[Stored records]
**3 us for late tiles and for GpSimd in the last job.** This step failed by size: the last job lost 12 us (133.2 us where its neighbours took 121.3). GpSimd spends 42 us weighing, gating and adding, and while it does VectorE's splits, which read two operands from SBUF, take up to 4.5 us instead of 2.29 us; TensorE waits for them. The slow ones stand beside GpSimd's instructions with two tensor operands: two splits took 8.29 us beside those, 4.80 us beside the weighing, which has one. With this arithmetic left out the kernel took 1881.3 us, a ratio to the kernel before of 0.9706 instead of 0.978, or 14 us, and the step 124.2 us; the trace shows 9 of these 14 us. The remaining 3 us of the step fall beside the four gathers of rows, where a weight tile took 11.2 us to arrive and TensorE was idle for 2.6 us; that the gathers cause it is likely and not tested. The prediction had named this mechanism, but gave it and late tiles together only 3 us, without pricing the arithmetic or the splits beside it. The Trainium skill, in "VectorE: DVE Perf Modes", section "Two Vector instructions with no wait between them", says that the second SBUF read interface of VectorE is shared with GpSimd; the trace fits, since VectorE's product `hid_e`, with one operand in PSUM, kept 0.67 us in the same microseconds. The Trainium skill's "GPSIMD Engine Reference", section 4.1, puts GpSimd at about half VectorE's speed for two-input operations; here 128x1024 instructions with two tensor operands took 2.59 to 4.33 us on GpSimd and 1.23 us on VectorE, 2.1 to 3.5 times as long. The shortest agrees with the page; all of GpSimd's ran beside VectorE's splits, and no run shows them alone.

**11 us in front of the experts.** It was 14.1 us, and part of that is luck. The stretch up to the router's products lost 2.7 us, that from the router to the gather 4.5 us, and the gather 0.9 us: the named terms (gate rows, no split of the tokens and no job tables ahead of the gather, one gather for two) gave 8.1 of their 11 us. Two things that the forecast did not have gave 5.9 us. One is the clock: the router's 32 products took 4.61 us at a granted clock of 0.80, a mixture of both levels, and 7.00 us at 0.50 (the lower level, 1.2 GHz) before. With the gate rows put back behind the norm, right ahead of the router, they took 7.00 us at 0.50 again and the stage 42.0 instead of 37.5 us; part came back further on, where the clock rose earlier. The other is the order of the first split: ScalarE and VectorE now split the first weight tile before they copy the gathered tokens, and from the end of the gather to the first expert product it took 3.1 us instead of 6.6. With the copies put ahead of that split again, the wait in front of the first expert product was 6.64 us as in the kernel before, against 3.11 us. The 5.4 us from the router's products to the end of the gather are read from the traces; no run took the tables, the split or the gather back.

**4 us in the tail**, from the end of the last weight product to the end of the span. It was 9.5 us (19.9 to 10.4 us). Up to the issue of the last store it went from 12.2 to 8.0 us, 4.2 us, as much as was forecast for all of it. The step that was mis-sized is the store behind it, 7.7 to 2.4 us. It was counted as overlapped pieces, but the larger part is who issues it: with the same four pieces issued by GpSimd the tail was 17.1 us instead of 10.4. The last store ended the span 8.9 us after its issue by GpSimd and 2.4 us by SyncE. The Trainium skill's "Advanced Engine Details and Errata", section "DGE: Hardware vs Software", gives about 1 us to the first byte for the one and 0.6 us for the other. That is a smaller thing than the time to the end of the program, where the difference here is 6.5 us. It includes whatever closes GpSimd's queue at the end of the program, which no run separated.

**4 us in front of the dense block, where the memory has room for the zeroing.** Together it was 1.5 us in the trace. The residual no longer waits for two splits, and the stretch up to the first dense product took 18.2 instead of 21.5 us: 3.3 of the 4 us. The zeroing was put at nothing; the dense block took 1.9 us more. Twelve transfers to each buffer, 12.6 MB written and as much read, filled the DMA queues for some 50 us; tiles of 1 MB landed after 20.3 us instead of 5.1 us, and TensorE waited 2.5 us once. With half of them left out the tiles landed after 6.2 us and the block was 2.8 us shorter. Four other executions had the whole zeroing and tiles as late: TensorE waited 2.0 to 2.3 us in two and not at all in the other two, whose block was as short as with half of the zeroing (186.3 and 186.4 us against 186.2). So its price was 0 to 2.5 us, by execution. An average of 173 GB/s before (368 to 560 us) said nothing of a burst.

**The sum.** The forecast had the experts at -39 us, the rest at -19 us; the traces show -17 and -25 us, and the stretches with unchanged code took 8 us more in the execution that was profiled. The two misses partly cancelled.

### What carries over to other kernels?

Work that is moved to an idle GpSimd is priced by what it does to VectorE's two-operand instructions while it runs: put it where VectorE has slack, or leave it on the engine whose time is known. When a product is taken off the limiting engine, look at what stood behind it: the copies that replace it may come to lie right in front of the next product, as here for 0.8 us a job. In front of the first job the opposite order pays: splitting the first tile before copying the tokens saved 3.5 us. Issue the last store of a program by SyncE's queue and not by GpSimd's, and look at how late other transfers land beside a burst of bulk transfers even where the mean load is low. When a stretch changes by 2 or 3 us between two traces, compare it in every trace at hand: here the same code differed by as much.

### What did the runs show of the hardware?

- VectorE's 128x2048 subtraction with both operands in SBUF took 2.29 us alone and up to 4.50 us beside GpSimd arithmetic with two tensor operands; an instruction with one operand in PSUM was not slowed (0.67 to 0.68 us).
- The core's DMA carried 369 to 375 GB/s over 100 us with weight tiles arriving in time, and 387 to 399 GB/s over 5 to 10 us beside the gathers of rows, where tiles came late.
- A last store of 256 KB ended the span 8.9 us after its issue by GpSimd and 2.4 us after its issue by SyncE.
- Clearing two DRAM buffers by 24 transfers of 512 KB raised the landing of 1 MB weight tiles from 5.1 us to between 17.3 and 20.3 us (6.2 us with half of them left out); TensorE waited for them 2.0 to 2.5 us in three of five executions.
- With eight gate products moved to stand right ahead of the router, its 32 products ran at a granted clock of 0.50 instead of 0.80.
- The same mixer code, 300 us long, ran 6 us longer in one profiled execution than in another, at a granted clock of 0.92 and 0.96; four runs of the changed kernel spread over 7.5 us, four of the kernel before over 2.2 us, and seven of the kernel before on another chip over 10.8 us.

[WORK ITEM] Working through the data above, find every line holding "profiled" and copy it.

[WRITTEN SOLUTION]
**The sum.** The forecast had the experts at -39 us, the rest at -19 us; the traces show -17 and -25 us, and the stretches with unchanged code took 8 us more in the execution that was profiled. The two misses partly cancelled.
- The same mixer code, 300 us long, ran 6 us longer in one profiled execution than in another, at a granted clock of 0.92 and 0.96; four runs of the changed kernel spread over 7.5 us, four of the kernel before over 2.2 us, and seven of the kernel before on another chip over 10.8 us.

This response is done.